§ THE TASK
Set down exactly the lines from the one containing "n + 2 * AHEAD" through the last line of the records below, both included, and nothing else.

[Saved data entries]
..........

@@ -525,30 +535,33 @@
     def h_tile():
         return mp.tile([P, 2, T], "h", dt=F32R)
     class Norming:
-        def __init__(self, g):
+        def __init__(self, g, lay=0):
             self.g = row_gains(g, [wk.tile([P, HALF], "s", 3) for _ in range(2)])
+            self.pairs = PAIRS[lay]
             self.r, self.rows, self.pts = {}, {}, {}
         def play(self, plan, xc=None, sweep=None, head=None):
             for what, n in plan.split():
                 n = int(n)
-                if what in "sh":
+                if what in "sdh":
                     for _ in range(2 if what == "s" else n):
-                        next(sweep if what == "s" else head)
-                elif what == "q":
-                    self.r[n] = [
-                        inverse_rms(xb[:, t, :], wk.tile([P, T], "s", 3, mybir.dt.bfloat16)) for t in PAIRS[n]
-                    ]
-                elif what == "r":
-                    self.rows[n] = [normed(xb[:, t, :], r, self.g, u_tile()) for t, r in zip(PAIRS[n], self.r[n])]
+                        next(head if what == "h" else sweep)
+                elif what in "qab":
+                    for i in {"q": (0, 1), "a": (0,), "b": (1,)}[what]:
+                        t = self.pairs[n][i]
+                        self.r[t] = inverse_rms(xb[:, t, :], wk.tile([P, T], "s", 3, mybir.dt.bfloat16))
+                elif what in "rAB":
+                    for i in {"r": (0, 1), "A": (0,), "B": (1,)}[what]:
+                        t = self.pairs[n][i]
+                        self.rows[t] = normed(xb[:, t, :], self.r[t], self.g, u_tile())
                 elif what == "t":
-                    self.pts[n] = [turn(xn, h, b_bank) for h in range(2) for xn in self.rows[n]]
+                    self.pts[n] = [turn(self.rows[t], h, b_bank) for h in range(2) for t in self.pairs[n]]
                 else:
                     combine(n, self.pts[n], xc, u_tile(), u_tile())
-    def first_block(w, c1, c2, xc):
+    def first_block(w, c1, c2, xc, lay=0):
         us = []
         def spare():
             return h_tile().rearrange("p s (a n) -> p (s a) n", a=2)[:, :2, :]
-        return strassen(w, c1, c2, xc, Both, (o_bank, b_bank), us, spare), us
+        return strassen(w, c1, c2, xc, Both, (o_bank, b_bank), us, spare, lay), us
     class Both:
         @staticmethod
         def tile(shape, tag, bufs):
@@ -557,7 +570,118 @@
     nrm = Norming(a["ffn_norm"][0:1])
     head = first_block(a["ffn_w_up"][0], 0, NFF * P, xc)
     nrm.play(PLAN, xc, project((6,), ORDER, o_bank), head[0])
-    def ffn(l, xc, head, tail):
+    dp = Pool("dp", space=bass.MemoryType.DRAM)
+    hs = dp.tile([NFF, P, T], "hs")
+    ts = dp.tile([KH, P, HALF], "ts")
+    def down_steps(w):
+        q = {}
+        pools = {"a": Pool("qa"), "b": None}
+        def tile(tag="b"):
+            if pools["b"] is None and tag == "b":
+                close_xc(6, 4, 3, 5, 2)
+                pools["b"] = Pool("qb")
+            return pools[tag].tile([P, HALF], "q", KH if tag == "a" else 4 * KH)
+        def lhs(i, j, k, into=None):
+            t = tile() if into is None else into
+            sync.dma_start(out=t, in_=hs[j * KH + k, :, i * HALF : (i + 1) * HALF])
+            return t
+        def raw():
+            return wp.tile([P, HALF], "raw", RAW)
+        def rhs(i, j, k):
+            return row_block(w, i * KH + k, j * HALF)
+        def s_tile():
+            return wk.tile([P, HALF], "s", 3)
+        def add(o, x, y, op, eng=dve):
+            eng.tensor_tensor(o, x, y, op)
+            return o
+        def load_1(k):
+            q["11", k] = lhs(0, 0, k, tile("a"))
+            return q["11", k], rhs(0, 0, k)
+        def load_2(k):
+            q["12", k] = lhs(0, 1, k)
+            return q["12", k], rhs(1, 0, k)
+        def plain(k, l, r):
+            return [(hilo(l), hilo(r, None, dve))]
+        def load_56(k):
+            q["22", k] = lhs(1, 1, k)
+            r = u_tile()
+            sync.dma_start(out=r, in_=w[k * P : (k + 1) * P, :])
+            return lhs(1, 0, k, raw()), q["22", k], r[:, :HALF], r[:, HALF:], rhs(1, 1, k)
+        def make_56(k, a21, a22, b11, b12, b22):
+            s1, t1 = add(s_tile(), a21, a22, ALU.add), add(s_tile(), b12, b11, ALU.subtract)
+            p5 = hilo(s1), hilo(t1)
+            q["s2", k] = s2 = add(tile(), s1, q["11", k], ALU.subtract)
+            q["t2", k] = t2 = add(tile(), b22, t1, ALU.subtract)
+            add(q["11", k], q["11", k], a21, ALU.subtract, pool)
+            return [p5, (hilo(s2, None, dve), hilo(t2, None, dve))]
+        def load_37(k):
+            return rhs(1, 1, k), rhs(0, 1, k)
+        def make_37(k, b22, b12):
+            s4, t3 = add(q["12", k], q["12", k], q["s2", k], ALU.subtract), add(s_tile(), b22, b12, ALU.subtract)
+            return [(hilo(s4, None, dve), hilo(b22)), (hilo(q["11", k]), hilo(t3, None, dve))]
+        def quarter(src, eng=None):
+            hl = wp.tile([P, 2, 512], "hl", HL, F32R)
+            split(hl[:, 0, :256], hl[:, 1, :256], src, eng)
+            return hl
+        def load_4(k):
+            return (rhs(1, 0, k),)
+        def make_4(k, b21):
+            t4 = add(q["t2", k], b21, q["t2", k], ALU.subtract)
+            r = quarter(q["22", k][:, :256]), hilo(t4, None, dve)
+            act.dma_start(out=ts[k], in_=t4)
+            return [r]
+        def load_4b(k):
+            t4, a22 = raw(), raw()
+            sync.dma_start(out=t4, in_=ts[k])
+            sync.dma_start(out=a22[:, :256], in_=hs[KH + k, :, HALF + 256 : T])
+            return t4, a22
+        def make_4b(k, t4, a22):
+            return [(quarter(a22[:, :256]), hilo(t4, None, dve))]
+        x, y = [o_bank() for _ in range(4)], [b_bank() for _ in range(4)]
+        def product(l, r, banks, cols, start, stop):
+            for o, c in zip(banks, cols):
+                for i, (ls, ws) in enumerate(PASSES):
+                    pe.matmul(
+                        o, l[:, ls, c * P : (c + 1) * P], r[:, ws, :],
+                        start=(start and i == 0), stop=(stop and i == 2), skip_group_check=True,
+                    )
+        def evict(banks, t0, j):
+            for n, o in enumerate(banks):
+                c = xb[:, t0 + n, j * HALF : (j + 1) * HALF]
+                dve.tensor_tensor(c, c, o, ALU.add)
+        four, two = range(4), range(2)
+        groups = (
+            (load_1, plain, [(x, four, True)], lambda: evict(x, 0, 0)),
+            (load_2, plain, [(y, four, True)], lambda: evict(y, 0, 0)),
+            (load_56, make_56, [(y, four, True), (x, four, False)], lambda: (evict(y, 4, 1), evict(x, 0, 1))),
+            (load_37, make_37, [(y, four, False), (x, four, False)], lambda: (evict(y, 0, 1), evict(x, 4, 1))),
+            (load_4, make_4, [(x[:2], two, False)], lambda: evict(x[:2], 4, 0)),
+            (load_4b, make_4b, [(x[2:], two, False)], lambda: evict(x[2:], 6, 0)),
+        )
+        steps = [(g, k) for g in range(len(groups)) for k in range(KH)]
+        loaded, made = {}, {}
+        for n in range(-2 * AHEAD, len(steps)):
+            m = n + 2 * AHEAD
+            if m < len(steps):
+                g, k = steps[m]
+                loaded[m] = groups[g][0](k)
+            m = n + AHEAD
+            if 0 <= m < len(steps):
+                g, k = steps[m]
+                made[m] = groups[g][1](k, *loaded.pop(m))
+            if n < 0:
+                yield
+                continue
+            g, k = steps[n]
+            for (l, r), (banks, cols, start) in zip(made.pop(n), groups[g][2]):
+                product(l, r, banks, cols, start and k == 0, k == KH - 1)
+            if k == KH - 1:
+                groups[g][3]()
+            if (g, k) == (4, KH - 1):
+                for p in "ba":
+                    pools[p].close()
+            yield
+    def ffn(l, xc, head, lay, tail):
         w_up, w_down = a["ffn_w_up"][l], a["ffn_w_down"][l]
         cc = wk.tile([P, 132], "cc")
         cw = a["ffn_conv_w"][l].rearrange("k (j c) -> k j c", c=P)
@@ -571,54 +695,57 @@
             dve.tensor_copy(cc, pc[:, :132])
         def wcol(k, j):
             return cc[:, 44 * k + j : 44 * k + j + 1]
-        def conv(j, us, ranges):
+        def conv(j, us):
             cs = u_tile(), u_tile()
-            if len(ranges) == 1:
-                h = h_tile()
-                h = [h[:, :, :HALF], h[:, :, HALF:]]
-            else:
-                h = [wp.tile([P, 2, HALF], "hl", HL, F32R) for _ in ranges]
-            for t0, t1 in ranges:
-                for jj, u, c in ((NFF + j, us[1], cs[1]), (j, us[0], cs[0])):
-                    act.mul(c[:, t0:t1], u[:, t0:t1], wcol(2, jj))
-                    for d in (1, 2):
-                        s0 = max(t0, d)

..........

§ WRITTEN RESPONSE
+            m = n + 2 * AHEAD
+            if m < len(steps):
+                g, k = steps[m]
+                loaded[m] = groups[g][0](k)
+            m = n + AHEAD
+            if 0 <= m < len(steps):
+                g, k = steps[m]
+                made[m] = groups[g][1](k, *loaded.pop(m))
+            if n < 0:
+                yield
+                continue
+            g, k = steps[n]
+            for (l, r), (banks, cols, start) in zip(made.pop(n), groups[g][2]):
+                product(l, r, banks, cols, start and k == 0, k == KH - 1)
+            if k == KH - 1:
+                groups[g][3]()
+            if (g, k) == (4, KH - 1):
+                for p in "ba":
+                    pools[p].close()
+            yield
+    def ffn(l, xc, head, lay, tail):
         w_up, w_down = a["ffn_w_up"][l], a["ffn_w_down"][l]
         cc = wk.tile([P, 132], "cc")
         cw = a["ffn_conv_w"][l].rearrange("k (j c) -> k j c", c=P)
@@ -571,54 +695,57 @@
             dve.tensor_copy(cc, pc[:, :132])
         def wcol(k, j):
             return cc[:, 44 * k + j : 44 * k + j + 1]
-        def conv(j, us, ranges):
+        def conv(j, us):
             cs = u_tile(), u_tile()
-            if len(ranges) == 1:
-                h = h_tile()
-                h = [h[:, :, :HALF], h[:, :, HALF:]]
-            else:
-                h = [wp.tile([P, 2, HALF], "hl", HL, F32R) for _ in ranges]
-            for t0, t1 in ranges:
-                for jj, u, c in ((NFF + j, us[1], cs[1]), (j, us[0], cs[0])):
-                    act.mul(c[:, t0:t1], u[:, t0:t1], wcol(2, jj))
-                    for d in (1, 2):
-                        s0 = max(t0, d)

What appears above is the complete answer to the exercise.